EXERCISE =
From the records below, take each line where the string "such" shows up and copy it.

(Records drawn from a dataset)
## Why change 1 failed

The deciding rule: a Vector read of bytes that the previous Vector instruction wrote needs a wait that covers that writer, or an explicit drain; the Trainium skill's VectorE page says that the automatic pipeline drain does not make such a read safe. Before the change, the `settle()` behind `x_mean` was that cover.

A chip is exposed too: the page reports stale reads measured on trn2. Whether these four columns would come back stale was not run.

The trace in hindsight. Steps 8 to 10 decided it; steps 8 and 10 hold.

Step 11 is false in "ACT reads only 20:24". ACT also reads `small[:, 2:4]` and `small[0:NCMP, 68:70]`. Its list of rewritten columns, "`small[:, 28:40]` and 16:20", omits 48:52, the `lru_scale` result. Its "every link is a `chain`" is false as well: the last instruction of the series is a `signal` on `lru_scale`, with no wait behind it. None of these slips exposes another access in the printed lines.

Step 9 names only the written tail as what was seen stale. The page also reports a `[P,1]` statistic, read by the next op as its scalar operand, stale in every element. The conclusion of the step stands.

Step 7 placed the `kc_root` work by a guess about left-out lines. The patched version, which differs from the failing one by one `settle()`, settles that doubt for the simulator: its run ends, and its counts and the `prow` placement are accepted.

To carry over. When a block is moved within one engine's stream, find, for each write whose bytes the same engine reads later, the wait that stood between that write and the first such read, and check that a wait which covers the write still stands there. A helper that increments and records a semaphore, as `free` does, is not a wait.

RESULT FOR THIS EXERCISE =
The deciding rule: a Vector read of bytes that the previous Vector instruction wrote needs a wait that covers that writer, or an explicit drain; the Trainium skill's VectorE page says that the automatic pipeline drain does not make such a read safe. Before the change, the `settle()` behind `x_mean` was that cover.
To carry over. When a block is moved within one engine's stream, find, for each write whose bytes the same engine reads later, the wait that stood between that write and the first such read, and check that a wait which covers the write still stands there. A helper that increments and records a semaphore, as `free` does, is not a wait.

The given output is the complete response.